RECORD EXCERPTS Start Marker

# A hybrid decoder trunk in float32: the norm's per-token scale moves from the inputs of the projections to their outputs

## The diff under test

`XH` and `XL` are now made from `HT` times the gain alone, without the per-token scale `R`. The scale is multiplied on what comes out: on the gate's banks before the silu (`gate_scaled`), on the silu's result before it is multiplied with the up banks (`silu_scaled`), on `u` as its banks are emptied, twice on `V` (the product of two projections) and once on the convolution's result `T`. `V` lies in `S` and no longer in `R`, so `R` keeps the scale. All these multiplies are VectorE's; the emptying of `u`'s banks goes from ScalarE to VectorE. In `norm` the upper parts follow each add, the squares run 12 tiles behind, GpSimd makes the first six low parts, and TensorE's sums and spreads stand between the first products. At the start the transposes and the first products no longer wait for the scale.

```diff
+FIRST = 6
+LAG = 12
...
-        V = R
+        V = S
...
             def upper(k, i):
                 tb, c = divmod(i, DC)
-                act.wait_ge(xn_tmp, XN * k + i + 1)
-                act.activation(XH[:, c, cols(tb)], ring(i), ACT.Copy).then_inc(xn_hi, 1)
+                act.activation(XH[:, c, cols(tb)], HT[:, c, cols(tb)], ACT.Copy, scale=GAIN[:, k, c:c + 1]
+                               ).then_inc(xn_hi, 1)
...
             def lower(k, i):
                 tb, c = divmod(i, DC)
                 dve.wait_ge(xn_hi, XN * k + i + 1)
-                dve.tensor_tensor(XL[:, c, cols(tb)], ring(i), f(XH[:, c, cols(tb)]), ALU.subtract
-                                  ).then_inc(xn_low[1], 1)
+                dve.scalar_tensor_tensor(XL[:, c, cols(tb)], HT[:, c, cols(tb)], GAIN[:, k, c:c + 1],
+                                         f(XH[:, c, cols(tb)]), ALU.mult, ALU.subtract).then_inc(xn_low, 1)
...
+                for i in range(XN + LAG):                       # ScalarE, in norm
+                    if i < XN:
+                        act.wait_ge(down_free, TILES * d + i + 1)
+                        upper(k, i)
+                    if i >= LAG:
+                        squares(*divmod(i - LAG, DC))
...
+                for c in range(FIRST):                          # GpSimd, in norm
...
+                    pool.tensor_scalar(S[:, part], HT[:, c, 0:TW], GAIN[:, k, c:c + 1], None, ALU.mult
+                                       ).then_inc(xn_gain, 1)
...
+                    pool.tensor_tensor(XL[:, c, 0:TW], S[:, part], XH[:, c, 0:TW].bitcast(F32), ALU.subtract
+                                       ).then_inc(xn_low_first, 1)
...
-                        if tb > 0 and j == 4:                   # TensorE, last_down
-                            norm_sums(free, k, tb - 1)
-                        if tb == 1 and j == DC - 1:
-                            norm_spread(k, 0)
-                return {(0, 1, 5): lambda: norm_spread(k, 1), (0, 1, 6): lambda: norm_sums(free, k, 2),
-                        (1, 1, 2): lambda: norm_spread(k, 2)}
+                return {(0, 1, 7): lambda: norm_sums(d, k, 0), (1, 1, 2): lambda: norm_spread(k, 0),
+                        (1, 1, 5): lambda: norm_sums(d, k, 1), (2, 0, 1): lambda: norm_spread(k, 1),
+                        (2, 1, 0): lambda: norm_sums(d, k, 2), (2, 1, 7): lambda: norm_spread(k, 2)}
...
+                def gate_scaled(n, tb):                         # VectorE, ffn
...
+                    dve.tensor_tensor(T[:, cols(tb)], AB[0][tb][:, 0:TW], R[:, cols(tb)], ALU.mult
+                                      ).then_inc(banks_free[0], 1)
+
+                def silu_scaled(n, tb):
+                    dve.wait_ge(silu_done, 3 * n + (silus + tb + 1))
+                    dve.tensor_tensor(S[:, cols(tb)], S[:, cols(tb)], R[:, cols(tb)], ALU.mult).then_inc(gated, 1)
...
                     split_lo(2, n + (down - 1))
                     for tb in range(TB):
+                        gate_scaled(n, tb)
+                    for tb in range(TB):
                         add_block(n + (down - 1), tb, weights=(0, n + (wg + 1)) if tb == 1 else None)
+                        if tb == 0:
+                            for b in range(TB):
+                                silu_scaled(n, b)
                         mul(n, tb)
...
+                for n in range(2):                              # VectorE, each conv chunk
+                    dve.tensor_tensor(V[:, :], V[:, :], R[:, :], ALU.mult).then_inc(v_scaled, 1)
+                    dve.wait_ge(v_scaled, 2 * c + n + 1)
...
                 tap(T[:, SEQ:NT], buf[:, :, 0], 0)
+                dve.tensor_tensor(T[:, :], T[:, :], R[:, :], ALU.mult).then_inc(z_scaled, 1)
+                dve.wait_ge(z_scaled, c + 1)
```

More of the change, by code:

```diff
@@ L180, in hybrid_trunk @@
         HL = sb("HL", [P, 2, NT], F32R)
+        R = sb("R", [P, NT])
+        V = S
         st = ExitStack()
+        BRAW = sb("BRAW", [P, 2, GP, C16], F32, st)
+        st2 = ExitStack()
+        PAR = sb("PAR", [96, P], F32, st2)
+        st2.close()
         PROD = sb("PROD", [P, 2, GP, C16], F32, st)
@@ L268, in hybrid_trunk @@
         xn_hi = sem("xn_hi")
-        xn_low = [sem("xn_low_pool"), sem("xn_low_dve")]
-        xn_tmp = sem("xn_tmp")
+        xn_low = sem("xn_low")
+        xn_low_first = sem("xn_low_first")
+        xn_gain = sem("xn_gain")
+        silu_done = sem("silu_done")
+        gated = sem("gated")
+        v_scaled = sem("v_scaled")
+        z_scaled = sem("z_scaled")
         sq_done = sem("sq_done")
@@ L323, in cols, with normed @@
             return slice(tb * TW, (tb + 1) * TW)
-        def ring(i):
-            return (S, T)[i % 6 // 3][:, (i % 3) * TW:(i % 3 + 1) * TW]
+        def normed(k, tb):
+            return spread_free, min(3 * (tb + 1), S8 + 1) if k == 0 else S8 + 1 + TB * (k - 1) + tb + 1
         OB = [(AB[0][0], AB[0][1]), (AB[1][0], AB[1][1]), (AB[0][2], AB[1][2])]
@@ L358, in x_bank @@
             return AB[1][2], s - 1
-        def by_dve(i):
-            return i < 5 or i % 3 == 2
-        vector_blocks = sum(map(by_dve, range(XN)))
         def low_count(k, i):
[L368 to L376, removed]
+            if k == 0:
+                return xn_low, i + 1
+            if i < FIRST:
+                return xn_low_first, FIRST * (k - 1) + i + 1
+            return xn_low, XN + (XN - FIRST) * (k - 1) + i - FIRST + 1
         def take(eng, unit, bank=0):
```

RECORD EXCERPTS End Marker

### [THE PROBLEM]
Look at the entries above. Then set all of them down again exactly.

### [EXERCISE RESPONSE]
# A hybrid decoder trunk in float32: the norm's per-token scale moves from the inputs of the projections to their outputs

## The diff under test

`XH` and `XL` are now made from `HT` times the gain alone, without the per-token scale `R`. The scale is multiplied on what comes out: on the gate's banks before the silu (`gate_scaled`), on the silu's result before it is multiplied with the up banks (`silu_scaled`), on `u` as its banks are emptied, twice on `V` (the product of two projections) and once on the convolution's result `T`. `V` lies in `S` and no longer in `R`, so `R` keeps the scale. All these multiplies are VectorE's; the emptying of `u`'s banks goes from ScalarE to VectorE. In `norm` the upper parts follow each add, the squares run 12 tiles behind, GpSimd makes the first six low parts, and TensorE's sums and spreads stand between the first products. At the start the transposes and the first products no longer wait for the scale.

```diff
+FIRST = 6
+LAG = 12
...
-        V = R
+        V = S
...
             def upper(k, i):
                 tb, c = divmod(i, DC)
-                act.wait_ge(xn_tmp, XN * k + i + 1)
-                act.activation(XH[:, c, cols(tb)], ring(i), ACT.Copy).then_inc(xn_hi, 1)
+                act.activation(XH[:, c, cols(tb)], HT[:, c, cols(tb)], ACT.Copy, scale=GAIN[:, k, c:c + 1]
+                               ).then_inc(xn_hi, 1)
...
             def lower(k, i):
                 tb, c = divmod(i, DC)
                 dve.wait_ge(xn_hi, XN * k + i + 1)
-                dve.tensor_tensor(XL[:, c, cols(tb)], ring(i), f(XH[:, c, cols(tb)]), ALU.subtract
-                                  ).then_inc(xn_low[1], 1)
+                dve.scalar_tensor_tensor(XL[:, c, cols(tb)], HT[:, c, cols(tb)], GAIN[:, k, c:c + 1],
+                                         f(XH[:, c, cols(tb)]), ALU.mult, ALU.subtract).then_inc(xn_low, 1)
...
+                for i in range(XN + LAG):                       # ScalarE, in norm
+                    if i < XN:
+                        act.wait_ge(down_free, TILES * d + i + 1)
+                        upper(k, i)
+                    if i >= LAG:
+                        squares(*divmod(i - LAG, DC))
...
+                for c in range(FIRST):                          # GpSimd, in norm
...
+                    pool.tensor_scalar(S[:, part], HT[:, c, 0:TW], GAIN[:, k, c:c + 1], None, ALU.mult
+                                       ).then_inc(xn_gain, 1)
...
+                    pool.tensor_tensor(XL[:, c, 0:TW], S[:, part], XH[:, c, 0:TW].bitcast(F32), ALU.subtract
+                                       ).then_inc(xn_low_first, 1)
...
-                        if tb > 0 and j == 4:                   # TensorE, last_down
-                            norm_sums(free, k, tb - 1)
-                        if tb == 1 and j == DC - 1:
-                            norm_spread(k, 0)
-                return {(0, 1, 5): lambda: norm_spread(k, 1), (0, 1, 6): lambda: norm_sums(free, k, 2),
-                        (1, 1, 2): lambda: norm_spread(k, 2)}
+                return {(0, 1, 7): lambda: norm_sums(d, k, 0), (1, 1, 2): lambda: norm_spread(k, 0),
+                        (1, 1, 5): lambda: norm_sums(d, k, 1), (2, 0, 1): lambda: norm_spread(k, 1),
+                        (2, 1, 0): lambda: norm_sums(d, k, 2), (2, 1, 7): lambda: norm_spread(k, 2)}
...
+                def gate_scaled(n, tb):                         # VectorE, ffn
...
+                    dve.tensor_tensor(T[:, cols(tb)], AB[0][tb][:, 0:TW], R[:, cols(tb)], ALU.mult
+                                      ).then_inc(banks_free[0], 1)
+
+                def silu_scaled(n, tb):
+                    dve.wait_ge(silu_done, 3 * n + (silus + tb + 1))
+                    dve.tensor_tensor(S[:, cols(tb)], S[:, cols(tb)], R[:, cols(tb)], ALU.mult).then_inc(gated, 1)
...
                     split_lo(2, n + (down - 1))
                     for tb in range(TB):
+                        gate_scaled(n, tb)
+                    for tb in range(TB):
                         add_block(n + (down - 1), tb, weights=(0, n + (wg + 1)) if tb == 1 else None)
+                        if tb == 0:
+                            for b in range(TB):
+                                silu_scaled(n, b)
                         mul(n, tb)
...
+                for n in range(2):                              # VectorE, each conv chunk
+                    dve.tensor_tensor(V[:, :], V[:, :], R[:, :], ALU.mult).then_inc(v_scaled, 1)
+                    dve.wait_ge(v_scaled, 2 * c + n + 1)
...
                 tap(T[:, SEQ:NT], buf[:, :, 0], 0)
+                dve.tensor_tensor(T[:, :], T[:, :], R[:, :], ALU.mult).then_inc(z_scaled, 1)
+                dve.wait_ge(z_scaled, c + 1)
```

More of the change, by code:

```diff
@@ L180, in hybrid_trunk @@
         HL = sb("HL", [P, 2, NT], F32R)
+        R = sb("R", [P, NT])
+        V = S
         st = ExitStack()
+        BRAW = sb("BRAW", [P, 2, GP, C16], F32, st)
+        st2 = ExitStack()
+        PAR = sb("PAR", [96, P], F32, st2)
+        st2.close()
         PROD = sb("PROD", [P, 2, GP, C16], F32, st)
@@ L268, in hybrid_trunk @@
         xn_hi = sem("xn_hi")
-        xn_low = [sem("xn_low_pool"), sem("xn_low_dve")]
-        xn_tmp = sem("xn_tmp")
+        xn_low = sem("xn_low")
+        xn_low_first = sem("xn_low_first")
+        xn_gain = sem("xn_gain")
+        silu_done = sem("silu_done")
+        gated = sem("gated")
+        v_scaled = sem("v_scaled")
+        z_scaled = sem("z_scaled")
         sq_done = sem("sq_done")
@@ L323, in cols, with normed @@
             return slice(tb * TW, (tb + 1) * TW)
-        def ring(i):
-            return (S, T)[i % 6 // 3][:, (i % 3) * TW:(i % 3 + 1) * TW]
+        def normed(k, tb):
+            return spread_free, min(3 * (tb + 1), S8 + 1) if k == 0 else S8 + 1 + TB * (k - 1) + tb + 1
         OB = [(AB[0][0], AB[0][1]), (AB[1][0], AB[1][1]), (AB[0][2], AB[1][2])]
@@ L358, in x_bank @@
             return AB[1][2], s - 1
-        def by_dve(i):
-            return i < 5 or i % 3 == 2
-        vector_blocks = sum(map(by_dve, range(XN)))
         def low_count(k, i):
[L368 to L376, removed]
+            if k == 0:
+                return xn_low, i + 1
+            if i < FIRST:
+                return xn_low_first, FIRST * (k - 1) + i + 1
+            return xn_low, XN + (XN - FIRST) * (k - 1) + i - FIRST + 1
         def take(eng, unit, bank=0):
```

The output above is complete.